### Exercise prompt
Among the lines below, keep only those from the one containing "13. A cycle?" through the one containing "The version passed", and reproduce them exactly.

[Data records]
----------------

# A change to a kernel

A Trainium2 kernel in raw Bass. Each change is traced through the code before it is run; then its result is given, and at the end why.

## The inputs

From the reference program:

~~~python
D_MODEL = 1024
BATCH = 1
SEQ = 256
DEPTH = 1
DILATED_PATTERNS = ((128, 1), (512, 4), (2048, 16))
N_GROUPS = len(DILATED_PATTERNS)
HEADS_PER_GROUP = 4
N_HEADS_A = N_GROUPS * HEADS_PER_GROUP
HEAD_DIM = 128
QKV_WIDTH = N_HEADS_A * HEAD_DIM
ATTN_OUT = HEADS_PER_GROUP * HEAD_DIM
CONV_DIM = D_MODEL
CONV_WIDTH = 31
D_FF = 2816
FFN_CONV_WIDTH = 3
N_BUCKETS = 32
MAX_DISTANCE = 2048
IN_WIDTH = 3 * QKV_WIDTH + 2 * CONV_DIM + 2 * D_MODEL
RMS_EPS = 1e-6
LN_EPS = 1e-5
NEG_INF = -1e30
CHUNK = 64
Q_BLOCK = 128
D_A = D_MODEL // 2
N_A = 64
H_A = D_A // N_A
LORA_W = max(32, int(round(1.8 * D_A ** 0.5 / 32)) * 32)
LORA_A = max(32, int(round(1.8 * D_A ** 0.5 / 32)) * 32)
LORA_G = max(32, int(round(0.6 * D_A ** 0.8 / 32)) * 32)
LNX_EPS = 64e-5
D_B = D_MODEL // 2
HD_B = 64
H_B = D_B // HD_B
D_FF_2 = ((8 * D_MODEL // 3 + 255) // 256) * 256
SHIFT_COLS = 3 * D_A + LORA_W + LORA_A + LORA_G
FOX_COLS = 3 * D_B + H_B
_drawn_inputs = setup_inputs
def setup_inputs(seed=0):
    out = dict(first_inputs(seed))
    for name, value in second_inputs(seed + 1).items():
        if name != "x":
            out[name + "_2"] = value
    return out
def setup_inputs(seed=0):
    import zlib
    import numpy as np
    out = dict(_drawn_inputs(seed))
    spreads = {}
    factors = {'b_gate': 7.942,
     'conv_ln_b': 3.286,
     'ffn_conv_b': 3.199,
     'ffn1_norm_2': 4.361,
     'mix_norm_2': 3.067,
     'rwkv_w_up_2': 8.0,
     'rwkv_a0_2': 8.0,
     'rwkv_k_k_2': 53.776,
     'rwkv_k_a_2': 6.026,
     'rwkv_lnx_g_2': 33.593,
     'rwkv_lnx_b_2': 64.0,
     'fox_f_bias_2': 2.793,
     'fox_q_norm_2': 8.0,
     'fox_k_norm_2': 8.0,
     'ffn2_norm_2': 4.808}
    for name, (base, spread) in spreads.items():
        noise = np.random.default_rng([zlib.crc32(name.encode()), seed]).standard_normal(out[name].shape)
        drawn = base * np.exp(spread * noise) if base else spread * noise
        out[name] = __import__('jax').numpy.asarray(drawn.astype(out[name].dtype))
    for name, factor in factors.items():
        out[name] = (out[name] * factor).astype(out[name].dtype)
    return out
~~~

----------------

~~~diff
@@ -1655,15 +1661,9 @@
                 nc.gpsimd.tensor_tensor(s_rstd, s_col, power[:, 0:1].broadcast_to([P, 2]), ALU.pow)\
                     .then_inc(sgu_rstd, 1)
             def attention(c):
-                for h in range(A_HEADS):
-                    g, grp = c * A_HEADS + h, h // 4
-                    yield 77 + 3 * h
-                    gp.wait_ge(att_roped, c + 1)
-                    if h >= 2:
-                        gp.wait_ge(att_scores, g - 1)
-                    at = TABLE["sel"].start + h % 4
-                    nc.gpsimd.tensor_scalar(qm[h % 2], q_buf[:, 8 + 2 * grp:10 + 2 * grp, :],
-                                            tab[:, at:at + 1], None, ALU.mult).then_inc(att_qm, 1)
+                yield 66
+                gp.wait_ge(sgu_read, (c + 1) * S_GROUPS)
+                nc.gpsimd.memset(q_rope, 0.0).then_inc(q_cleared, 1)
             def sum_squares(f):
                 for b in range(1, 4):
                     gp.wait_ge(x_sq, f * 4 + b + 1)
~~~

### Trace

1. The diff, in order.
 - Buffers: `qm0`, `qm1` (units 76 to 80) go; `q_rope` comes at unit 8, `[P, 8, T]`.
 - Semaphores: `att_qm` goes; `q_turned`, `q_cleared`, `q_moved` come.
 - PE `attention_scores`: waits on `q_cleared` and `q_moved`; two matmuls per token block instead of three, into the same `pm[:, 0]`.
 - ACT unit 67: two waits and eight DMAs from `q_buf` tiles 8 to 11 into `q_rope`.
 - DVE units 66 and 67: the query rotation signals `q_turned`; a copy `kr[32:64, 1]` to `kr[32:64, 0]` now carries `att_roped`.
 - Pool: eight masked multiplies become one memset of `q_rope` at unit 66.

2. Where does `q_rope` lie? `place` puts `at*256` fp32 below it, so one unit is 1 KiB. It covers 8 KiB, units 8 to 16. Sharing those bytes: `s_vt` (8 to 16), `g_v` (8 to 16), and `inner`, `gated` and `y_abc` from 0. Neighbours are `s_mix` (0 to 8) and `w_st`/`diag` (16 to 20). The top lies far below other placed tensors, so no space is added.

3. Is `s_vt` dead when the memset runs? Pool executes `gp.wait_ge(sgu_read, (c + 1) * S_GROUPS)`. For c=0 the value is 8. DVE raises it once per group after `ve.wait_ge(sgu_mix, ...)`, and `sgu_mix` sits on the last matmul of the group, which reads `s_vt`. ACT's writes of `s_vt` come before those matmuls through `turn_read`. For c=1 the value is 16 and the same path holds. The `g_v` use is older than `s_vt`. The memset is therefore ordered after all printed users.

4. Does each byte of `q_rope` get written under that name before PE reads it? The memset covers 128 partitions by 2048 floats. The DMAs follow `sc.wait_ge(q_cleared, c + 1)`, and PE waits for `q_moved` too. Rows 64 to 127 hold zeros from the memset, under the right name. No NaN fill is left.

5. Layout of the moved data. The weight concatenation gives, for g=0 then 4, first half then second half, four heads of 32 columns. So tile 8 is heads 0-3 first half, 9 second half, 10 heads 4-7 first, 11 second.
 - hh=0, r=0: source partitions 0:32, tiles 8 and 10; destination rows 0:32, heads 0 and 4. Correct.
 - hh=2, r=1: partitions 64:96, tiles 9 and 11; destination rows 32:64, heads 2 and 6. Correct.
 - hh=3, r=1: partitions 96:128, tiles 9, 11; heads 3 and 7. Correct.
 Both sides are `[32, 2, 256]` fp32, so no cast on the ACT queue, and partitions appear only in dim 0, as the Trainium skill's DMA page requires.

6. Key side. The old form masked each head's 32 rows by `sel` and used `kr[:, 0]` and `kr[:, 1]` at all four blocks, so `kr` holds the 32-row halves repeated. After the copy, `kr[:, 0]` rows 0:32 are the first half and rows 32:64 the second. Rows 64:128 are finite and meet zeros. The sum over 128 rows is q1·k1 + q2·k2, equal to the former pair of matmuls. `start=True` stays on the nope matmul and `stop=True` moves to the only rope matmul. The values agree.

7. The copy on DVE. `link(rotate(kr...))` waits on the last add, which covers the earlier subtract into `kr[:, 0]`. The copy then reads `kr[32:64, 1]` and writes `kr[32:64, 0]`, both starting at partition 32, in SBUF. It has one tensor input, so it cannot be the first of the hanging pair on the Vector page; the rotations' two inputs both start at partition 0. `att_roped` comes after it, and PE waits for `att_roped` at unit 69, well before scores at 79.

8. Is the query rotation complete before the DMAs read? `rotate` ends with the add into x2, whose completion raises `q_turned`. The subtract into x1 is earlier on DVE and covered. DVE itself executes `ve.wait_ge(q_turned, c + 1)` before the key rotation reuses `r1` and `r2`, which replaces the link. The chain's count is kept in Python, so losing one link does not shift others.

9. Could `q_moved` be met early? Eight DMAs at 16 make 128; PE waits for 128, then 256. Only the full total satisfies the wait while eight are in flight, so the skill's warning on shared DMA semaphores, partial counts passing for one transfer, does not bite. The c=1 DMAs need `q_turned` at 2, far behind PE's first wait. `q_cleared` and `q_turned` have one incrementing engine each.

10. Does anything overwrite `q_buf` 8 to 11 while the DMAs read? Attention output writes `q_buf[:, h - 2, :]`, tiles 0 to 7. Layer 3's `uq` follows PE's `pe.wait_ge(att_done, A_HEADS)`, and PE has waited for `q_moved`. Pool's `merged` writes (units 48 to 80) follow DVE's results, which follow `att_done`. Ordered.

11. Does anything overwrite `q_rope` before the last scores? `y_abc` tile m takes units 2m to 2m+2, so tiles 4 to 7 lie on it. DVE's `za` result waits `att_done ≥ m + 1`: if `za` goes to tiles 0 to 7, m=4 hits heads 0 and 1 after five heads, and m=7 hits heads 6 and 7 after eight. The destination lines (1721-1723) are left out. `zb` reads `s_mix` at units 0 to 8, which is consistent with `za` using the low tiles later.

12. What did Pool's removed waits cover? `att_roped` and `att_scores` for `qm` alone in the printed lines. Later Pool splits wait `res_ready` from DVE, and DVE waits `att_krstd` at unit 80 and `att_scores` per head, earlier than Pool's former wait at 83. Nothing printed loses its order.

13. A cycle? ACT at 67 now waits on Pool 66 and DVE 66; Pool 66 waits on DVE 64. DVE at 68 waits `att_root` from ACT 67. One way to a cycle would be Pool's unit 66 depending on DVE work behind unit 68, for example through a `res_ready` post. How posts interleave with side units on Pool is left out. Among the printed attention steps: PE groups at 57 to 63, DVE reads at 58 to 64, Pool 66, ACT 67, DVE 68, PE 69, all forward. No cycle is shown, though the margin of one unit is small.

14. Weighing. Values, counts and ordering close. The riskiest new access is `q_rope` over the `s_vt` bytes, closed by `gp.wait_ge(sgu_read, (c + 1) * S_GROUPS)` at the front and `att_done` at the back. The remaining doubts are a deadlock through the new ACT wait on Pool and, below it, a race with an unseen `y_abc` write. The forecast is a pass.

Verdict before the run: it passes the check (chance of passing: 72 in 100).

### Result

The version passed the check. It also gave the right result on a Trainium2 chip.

----------------

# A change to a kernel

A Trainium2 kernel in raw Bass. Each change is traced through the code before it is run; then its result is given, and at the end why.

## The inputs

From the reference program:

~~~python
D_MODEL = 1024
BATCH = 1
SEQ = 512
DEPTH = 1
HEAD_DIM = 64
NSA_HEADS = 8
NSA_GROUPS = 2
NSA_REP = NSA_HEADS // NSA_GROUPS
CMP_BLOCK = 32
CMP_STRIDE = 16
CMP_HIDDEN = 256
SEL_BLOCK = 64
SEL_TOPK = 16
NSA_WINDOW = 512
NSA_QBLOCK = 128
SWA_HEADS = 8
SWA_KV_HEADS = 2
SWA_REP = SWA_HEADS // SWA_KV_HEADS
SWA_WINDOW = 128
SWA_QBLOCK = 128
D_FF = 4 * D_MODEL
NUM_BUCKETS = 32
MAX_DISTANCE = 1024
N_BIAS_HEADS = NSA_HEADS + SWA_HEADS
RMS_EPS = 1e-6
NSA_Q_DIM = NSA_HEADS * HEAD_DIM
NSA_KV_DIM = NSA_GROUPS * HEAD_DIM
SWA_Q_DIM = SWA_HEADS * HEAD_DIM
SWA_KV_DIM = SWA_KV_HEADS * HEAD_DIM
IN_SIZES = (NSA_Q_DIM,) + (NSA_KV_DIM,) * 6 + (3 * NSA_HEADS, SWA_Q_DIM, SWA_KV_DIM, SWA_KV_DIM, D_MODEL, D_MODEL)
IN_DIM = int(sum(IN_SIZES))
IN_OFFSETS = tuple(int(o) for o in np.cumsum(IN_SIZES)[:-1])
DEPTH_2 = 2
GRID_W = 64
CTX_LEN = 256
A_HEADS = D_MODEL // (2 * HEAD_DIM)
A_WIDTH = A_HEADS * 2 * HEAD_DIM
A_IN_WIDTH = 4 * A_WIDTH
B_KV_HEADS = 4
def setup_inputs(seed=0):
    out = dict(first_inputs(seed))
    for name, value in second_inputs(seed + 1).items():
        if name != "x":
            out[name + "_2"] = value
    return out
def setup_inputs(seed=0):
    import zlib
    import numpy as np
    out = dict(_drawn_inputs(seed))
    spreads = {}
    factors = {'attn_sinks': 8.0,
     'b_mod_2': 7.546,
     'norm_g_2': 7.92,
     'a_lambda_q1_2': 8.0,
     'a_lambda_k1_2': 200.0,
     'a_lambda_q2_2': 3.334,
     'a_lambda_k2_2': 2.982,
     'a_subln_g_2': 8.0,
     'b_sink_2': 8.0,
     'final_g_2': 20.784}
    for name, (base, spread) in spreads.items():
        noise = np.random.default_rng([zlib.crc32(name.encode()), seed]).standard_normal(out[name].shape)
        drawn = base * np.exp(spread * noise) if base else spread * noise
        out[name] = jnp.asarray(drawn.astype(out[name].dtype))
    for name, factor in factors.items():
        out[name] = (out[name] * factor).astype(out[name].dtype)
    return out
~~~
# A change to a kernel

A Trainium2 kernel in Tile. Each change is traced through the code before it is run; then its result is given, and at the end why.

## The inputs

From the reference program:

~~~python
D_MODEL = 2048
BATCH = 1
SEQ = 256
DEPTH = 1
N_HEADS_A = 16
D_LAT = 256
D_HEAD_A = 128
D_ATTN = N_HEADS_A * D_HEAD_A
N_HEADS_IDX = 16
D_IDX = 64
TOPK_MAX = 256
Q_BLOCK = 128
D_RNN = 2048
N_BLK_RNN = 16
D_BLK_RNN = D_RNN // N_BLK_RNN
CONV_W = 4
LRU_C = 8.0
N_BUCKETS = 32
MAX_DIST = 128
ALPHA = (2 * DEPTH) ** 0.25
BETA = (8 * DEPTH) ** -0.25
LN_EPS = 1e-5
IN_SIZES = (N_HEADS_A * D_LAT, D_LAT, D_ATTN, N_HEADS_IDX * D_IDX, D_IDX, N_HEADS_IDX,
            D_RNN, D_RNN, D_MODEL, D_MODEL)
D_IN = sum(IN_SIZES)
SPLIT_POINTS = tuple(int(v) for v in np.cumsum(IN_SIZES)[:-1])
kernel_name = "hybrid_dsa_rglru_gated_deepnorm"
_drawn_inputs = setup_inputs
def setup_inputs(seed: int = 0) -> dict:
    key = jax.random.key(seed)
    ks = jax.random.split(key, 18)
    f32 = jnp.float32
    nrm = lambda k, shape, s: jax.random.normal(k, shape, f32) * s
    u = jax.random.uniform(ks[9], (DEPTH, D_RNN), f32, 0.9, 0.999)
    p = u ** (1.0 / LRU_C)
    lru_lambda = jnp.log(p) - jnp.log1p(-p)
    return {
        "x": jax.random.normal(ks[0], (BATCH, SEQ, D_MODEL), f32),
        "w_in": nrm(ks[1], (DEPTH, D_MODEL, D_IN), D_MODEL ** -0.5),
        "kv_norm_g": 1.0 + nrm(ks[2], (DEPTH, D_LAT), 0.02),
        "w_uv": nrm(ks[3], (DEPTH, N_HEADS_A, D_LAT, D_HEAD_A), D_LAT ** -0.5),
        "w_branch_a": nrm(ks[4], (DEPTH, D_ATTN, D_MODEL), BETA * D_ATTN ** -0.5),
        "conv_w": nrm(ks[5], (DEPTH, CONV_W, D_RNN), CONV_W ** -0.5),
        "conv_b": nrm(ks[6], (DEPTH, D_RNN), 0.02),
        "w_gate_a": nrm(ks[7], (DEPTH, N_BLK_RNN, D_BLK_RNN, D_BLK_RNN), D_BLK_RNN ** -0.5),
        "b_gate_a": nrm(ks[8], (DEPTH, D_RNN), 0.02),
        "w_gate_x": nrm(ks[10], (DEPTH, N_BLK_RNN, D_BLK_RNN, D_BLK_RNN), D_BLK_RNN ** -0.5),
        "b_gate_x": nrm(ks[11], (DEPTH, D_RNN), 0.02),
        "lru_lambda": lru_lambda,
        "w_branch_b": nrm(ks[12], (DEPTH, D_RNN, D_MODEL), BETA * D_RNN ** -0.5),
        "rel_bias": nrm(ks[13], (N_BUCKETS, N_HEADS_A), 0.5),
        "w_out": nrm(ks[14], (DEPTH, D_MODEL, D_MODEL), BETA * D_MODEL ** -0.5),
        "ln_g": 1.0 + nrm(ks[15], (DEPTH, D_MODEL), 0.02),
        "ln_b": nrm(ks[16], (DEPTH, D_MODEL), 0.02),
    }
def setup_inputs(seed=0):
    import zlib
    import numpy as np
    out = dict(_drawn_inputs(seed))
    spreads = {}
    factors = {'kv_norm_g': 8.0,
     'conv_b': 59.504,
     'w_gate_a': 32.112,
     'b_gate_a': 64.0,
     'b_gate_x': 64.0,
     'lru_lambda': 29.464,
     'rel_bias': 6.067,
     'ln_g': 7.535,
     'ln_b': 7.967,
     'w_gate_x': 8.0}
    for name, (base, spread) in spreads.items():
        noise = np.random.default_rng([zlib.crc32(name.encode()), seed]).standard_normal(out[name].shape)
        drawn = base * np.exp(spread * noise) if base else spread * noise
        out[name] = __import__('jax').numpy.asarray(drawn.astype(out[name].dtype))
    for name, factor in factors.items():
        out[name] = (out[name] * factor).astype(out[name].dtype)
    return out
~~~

----------------

### Answer to this task
13. A cycle? ACT at 67 now waits on Pool 66 and DVE 66; Pool 66 waits on DVE 64. DVE at 68 waits `att_root` from ACT 67. One way to a cycle would be Pool's unit 66 depending on DVE work behind unit 68, for example through a `res_ready` post. How posts interleave with side units on Pool is left out. Among the printed attention steps: PE groups at 57 to 63, DVE reads at 58 to 64, Pool 66, ACT 67, DVE 68, PE 69, all forward. No cycle is shown, though the margin of one unit is small.

14. Weighing. Values, counts and ordering close. The riskiest new access is `q_rope` over the `s_vt` bytes, closed by `gp.wait_ge(sgu_read, (c + 1) * S_GROUPS)` at the front and `att_done` at the back. The remaining doubts are a deadlock through the new ACT wait on Pool and, below it, a race with an unseen `y_abc` write. The forecast is a pass.

Verdict before the run: it passes the check (chance of passing: 72 in 100).

### Result

The version passed the check. It also gave the right result on a Trainium2 chip.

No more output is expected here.